[Opening Data for processing section]
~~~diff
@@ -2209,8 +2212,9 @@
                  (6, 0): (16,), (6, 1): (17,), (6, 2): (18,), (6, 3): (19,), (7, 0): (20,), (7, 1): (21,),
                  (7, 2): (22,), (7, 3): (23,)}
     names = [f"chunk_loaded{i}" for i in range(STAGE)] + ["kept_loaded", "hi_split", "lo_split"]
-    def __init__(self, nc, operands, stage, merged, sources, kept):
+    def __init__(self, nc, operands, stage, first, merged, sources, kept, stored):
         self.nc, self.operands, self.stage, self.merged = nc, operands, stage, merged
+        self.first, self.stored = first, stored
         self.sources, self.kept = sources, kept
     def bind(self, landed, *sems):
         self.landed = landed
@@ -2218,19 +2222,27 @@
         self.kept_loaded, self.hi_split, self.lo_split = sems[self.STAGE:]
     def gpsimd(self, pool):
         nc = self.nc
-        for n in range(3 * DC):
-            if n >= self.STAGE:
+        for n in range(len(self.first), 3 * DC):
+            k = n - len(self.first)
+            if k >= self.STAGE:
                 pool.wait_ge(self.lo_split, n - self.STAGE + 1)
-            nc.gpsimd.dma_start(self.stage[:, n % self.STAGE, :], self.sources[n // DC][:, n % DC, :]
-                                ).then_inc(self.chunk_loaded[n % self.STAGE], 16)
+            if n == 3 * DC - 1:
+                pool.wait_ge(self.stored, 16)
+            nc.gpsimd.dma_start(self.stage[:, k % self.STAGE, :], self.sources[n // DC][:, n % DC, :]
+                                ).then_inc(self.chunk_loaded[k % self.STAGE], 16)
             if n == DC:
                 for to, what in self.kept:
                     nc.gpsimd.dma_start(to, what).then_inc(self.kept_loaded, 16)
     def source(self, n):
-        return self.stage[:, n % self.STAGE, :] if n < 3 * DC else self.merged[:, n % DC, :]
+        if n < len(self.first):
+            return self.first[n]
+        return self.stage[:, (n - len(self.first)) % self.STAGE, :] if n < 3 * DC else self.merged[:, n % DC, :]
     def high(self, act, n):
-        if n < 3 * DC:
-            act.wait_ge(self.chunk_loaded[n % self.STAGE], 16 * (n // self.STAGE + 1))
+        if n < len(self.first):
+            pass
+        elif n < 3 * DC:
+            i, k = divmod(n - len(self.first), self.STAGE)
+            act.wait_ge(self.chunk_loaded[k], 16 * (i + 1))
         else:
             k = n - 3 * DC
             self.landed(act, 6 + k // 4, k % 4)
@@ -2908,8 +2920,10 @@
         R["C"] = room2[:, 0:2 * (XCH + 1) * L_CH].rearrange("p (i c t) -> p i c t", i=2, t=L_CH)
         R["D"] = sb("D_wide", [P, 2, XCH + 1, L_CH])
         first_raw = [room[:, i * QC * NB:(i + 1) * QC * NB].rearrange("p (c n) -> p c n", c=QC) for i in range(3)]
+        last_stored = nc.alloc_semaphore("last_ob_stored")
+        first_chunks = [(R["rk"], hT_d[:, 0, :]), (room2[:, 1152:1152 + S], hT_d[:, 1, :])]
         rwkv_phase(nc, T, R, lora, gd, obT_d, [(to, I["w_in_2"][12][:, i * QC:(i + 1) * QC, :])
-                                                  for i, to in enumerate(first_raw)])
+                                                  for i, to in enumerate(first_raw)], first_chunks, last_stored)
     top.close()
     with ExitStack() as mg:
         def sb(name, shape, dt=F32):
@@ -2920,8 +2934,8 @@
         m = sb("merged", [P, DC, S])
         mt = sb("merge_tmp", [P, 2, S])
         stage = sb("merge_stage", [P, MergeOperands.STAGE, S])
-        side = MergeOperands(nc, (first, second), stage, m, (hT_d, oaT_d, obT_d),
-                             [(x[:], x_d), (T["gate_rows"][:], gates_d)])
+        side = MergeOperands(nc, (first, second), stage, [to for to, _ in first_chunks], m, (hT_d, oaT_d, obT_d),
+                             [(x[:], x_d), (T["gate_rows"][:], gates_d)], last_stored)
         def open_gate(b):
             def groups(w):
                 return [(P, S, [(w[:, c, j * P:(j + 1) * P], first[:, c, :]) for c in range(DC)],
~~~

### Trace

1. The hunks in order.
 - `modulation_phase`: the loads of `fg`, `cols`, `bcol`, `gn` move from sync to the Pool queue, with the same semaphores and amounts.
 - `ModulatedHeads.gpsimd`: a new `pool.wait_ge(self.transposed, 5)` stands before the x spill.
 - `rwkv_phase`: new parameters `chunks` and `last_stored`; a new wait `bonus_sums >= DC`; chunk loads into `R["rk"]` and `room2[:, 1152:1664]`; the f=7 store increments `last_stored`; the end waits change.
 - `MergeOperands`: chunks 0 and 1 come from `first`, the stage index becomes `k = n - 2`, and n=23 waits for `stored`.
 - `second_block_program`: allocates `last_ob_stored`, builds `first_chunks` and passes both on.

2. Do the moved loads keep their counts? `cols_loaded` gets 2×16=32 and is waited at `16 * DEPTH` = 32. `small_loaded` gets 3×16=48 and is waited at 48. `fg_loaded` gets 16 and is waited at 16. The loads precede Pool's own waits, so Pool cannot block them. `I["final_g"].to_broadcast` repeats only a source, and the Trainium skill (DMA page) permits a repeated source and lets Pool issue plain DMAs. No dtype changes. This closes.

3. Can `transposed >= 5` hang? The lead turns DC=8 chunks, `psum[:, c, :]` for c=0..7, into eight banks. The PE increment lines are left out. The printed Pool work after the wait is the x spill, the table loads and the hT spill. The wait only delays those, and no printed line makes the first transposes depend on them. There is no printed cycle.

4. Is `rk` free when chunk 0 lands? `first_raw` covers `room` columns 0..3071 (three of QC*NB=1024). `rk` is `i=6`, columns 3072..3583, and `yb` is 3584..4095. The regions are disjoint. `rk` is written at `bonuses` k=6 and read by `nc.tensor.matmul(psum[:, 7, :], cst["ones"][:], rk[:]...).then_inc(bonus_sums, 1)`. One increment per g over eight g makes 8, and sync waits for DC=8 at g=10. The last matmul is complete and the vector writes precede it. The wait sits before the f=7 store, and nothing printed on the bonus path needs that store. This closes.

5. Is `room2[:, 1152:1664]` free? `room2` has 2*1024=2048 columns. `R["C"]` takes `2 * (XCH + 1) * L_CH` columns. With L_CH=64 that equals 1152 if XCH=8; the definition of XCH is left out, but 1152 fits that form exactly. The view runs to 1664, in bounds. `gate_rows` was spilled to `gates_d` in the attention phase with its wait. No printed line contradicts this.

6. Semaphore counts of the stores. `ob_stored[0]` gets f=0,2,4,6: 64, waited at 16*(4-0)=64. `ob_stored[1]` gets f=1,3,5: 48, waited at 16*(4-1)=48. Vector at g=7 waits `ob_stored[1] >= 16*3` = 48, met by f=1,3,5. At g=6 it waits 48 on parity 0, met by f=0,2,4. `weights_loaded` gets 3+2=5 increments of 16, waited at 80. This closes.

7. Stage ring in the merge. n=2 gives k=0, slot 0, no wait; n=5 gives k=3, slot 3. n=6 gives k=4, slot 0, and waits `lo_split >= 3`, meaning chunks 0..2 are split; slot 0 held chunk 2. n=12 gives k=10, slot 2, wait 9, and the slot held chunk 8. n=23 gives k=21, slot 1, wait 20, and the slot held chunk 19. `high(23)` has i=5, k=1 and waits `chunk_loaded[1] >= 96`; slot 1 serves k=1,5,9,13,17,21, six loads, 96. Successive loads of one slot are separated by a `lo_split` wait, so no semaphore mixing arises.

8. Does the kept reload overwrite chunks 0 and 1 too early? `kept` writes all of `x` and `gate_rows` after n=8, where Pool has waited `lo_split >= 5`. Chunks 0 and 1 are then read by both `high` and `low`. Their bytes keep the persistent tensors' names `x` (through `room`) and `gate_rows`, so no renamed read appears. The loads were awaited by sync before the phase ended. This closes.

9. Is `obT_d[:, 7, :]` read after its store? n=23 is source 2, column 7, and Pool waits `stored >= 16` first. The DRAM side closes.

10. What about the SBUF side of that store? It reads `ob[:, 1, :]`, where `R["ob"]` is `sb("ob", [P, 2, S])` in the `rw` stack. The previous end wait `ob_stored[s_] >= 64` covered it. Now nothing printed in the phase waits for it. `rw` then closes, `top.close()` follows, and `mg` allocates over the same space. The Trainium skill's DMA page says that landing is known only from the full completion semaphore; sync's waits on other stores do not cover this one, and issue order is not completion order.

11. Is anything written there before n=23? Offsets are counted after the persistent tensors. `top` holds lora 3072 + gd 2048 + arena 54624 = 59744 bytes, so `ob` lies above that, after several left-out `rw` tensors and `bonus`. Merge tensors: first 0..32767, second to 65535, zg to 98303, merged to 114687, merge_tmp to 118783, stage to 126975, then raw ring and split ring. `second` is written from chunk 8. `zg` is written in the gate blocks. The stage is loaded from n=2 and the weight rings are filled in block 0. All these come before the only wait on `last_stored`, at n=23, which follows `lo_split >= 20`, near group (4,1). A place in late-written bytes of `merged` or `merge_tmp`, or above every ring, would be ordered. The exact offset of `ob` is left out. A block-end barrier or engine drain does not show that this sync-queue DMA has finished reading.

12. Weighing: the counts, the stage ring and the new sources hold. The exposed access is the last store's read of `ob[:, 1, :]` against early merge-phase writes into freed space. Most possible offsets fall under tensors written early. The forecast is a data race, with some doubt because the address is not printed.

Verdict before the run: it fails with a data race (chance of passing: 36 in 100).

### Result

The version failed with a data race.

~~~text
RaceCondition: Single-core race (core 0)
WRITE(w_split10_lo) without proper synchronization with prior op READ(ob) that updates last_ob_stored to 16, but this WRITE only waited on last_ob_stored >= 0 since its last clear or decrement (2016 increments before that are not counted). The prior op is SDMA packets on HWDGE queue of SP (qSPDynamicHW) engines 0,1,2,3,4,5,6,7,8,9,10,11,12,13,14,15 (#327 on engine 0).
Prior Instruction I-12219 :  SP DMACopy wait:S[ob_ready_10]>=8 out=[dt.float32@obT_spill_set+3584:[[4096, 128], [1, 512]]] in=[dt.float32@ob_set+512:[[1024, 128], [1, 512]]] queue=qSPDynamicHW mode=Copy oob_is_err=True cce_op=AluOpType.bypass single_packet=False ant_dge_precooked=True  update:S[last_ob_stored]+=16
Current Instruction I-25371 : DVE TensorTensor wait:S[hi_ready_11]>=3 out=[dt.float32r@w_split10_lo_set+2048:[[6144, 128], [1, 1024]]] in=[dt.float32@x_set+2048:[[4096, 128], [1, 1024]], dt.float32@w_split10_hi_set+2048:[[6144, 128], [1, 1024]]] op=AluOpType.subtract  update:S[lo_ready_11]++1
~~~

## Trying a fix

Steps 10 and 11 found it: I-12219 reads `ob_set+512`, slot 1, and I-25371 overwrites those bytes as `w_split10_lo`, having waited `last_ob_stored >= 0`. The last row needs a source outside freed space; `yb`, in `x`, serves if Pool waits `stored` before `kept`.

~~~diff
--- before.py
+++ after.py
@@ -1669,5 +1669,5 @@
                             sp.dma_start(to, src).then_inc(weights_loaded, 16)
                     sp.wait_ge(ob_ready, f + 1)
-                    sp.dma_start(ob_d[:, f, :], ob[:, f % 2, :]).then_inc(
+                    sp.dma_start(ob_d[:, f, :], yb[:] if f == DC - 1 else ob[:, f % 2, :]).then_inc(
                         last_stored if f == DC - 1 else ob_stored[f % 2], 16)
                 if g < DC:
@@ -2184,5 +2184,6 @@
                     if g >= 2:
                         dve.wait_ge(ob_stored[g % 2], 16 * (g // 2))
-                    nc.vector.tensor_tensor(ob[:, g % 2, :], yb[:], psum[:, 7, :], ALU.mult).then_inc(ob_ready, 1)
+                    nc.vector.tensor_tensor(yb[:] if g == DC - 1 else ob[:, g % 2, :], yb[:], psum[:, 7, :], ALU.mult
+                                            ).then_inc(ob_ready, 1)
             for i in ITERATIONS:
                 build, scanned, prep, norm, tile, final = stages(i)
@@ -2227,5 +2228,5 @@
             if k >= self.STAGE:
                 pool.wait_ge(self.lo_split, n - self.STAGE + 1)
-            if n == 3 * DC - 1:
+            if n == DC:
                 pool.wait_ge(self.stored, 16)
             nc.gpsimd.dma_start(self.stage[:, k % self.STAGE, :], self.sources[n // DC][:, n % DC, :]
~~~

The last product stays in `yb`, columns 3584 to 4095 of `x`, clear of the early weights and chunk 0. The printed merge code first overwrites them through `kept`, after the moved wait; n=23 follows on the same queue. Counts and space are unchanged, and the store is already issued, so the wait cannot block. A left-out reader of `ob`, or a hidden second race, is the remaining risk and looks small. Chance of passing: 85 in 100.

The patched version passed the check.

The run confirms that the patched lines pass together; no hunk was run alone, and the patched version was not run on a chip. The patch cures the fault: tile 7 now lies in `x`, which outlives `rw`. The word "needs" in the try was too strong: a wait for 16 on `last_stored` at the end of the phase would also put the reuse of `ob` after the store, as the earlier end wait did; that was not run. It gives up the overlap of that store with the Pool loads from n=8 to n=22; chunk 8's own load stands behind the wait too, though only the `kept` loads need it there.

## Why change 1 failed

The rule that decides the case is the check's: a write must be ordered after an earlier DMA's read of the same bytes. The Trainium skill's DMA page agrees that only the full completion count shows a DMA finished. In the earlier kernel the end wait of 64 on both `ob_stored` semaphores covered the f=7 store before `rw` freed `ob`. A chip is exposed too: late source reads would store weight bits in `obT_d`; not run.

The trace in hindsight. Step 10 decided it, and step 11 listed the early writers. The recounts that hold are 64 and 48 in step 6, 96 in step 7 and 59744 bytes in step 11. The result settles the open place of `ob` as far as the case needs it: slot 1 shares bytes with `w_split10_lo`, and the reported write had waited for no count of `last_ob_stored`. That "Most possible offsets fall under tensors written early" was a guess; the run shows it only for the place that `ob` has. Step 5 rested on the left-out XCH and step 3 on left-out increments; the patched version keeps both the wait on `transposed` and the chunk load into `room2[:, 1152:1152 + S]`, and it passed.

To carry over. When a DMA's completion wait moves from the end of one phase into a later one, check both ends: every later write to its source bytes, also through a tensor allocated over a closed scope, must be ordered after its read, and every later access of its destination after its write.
[Closing Data for processing section]
## Work order
Using the data above, return every line that contains the string "allocates".

## Solution for this task
 - `second_block_program`: allocates `last_ob_stored`, builds `first_chunks` and passes both on.
10. What about the SBUF side of that store? It reads `ob[:, 1, :]`, where `R["ob"]` is `sb("ob", [P, 2, S])` in the `rw` stack. The previous end wait `ob_stored[s_] >= 64` covered it. Now nothing printed in the phase waits for it. `rw` then closes, `top.close()` follows, and `mg` allocates over the same space. The Trainium skill's DMA page says that landing is known only from the full completion semaphore; sync's waits on other stores do not cover this one, and issue order is not completion order.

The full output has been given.